Search the entries below for "goes". Report each line where it occurs.

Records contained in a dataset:
══════════

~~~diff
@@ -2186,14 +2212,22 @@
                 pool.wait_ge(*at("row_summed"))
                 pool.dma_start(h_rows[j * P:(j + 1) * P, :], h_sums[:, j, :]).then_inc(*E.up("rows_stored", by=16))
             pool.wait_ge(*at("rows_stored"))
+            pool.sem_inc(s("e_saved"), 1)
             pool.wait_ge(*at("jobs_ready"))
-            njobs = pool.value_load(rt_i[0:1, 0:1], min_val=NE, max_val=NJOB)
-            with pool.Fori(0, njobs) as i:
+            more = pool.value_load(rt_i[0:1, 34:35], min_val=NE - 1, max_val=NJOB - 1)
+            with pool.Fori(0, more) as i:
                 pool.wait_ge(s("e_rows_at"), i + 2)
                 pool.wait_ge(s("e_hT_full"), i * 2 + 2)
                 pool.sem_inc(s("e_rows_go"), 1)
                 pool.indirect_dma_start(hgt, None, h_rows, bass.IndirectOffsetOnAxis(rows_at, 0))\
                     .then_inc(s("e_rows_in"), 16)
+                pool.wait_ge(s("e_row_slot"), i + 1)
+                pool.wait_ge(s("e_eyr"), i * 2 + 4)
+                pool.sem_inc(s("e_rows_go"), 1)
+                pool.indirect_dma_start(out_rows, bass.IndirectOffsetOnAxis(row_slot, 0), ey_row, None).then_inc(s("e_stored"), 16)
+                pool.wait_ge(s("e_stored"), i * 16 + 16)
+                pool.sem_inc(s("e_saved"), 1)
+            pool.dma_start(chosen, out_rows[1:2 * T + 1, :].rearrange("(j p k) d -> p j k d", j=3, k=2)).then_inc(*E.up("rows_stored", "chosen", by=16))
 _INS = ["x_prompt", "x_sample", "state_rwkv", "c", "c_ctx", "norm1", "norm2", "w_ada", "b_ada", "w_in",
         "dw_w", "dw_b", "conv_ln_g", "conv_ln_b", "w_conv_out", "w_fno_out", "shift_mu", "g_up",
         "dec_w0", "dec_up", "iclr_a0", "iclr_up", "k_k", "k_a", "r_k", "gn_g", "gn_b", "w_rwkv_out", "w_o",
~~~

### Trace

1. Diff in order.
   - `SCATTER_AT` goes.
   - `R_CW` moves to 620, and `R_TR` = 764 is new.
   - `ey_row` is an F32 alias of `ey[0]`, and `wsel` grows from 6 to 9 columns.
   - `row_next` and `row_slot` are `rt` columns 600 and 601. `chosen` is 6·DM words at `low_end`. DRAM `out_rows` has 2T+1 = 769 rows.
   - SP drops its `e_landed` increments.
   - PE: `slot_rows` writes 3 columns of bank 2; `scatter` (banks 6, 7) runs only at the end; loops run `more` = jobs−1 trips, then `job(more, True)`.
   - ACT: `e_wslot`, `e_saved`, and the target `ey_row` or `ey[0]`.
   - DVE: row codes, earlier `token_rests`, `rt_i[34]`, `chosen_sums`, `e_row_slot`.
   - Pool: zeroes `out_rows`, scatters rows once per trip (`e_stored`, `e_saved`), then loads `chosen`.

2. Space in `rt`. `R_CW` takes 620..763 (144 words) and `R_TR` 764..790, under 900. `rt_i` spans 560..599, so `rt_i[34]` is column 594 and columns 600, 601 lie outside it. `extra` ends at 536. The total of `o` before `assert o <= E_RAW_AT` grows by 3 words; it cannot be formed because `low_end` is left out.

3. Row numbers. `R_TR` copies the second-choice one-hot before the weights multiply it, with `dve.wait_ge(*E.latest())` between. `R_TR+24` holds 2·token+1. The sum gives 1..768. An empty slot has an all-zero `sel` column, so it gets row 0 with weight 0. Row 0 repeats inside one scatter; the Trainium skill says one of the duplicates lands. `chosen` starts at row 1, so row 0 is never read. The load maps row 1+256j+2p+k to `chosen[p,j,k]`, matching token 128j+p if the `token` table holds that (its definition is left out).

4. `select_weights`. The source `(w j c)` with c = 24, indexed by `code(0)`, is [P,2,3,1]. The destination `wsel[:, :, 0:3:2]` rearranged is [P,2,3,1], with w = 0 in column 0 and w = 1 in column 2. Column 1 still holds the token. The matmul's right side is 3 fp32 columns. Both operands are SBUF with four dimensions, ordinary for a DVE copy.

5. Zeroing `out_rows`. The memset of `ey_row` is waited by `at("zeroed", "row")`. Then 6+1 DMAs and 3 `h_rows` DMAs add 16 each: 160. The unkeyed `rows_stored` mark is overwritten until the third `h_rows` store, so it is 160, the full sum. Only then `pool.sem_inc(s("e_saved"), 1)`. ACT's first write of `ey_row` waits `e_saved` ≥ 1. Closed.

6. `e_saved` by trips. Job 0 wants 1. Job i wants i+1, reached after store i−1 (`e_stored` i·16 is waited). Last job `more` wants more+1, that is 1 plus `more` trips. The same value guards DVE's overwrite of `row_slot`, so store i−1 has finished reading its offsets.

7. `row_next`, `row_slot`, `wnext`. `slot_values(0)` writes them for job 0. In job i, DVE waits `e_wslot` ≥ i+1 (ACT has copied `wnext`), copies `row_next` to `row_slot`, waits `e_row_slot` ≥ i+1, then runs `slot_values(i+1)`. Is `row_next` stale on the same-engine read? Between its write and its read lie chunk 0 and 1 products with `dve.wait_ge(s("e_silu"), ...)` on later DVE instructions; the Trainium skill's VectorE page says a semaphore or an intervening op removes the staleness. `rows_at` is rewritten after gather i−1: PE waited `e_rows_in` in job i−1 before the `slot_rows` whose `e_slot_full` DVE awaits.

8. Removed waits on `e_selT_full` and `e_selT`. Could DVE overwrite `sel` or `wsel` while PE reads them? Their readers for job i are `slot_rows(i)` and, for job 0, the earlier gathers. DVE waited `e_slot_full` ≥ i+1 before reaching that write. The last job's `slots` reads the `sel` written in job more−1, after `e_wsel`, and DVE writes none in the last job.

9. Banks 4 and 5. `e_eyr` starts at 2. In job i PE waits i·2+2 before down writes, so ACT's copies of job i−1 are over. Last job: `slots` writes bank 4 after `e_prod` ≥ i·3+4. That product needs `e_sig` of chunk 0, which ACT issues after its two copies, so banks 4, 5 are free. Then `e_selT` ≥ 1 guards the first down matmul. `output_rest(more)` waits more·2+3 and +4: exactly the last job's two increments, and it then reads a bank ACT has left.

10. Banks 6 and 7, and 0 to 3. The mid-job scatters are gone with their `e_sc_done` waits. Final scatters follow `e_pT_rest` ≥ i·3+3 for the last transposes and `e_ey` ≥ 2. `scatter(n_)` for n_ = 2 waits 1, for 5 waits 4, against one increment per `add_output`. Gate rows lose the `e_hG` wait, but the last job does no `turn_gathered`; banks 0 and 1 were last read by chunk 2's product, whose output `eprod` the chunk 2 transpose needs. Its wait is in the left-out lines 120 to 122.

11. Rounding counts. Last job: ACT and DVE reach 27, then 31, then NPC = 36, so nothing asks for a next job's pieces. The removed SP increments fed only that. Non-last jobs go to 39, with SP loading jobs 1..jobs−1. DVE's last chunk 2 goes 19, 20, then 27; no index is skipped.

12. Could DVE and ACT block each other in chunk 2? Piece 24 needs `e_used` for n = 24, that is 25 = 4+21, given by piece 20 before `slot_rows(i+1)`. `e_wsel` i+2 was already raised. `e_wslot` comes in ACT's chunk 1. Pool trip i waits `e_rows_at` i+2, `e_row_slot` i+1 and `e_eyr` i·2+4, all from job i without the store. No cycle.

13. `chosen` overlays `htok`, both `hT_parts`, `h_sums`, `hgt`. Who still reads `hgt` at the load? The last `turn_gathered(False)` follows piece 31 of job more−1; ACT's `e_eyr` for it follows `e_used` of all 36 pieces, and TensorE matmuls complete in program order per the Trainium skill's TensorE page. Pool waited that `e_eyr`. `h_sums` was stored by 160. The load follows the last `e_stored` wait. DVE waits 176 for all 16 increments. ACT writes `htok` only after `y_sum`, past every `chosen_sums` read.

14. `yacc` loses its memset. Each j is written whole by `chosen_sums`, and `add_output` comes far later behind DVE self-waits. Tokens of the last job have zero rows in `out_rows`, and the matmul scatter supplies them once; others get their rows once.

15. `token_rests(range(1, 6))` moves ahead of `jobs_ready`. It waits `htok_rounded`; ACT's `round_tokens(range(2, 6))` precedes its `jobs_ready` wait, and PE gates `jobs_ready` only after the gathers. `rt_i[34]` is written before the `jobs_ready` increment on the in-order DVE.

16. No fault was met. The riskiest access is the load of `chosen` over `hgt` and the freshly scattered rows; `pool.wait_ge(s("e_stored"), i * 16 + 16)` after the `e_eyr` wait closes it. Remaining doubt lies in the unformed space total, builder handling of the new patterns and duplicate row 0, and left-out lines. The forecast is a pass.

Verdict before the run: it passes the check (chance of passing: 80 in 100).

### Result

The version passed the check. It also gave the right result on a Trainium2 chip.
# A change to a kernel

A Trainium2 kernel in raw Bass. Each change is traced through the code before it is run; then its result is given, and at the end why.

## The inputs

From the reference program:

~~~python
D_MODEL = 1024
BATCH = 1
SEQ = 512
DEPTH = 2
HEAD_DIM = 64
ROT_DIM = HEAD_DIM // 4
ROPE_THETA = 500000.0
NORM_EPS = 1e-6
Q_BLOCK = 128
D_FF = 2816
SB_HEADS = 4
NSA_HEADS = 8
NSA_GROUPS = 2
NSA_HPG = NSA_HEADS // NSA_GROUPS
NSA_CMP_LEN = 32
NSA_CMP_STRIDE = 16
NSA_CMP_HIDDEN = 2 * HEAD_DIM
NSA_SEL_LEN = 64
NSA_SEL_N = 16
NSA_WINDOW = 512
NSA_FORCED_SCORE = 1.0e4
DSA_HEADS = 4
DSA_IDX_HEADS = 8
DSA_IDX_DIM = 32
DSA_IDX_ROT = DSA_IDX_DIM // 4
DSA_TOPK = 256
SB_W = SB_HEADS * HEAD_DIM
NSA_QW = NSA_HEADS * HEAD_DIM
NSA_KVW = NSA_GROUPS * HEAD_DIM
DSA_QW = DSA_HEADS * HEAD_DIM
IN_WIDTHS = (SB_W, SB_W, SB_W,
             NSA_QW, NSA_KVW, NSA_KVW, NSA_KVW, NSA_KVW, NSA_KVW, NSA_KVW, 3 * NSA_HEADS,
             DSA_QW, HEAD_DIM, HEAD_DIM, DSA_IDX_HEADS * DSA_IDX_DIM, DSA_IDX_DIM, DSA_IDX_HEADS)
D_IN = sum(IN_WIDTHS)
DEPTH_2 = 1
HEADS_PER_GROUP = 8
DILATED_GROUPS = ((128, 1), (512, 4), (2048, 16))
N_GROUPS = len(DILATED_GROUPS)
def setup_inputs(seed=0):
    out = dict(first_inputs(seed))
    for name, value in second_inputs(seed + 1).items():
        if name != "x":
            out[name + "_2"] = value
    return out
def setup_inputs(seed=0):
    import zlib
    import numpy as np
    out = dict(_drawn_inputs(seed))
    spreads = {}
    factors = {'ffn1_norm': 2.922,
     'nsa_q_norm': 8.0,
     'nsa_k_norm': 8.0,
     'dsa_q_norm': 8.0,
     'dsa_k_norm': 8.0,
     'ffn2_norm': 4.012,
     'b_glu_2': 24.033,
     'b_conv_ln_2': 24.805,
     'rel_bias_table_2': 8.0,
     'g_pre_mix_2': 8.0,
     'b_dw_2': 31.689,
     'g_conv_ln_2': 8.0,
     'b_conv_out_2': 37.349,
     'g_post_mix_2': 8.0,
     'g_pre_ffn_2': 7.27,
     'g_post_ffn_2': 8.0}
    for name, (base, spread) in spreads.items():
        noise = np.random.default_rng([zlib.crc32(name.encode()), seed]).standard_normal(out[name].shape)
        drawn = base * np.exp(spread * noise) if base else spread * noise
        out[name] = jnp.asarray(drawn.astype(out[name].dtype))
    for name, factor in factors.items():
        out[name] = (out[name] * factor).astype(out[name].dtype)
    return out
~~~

══════════

:: Output ::
   - `SCATTER_AT` goes.
11. Rounding counts. Last job: ACT and DVE reach 27, then 31, then NPC = 36, so nothing asks for a next job's pieces. The removed SP increments fed only that. Non-last jobs go to 39, with SP loading jobs 1..jobs−1. DVE's last chunk 2 goes 19, 20, then 27; no index is skipped.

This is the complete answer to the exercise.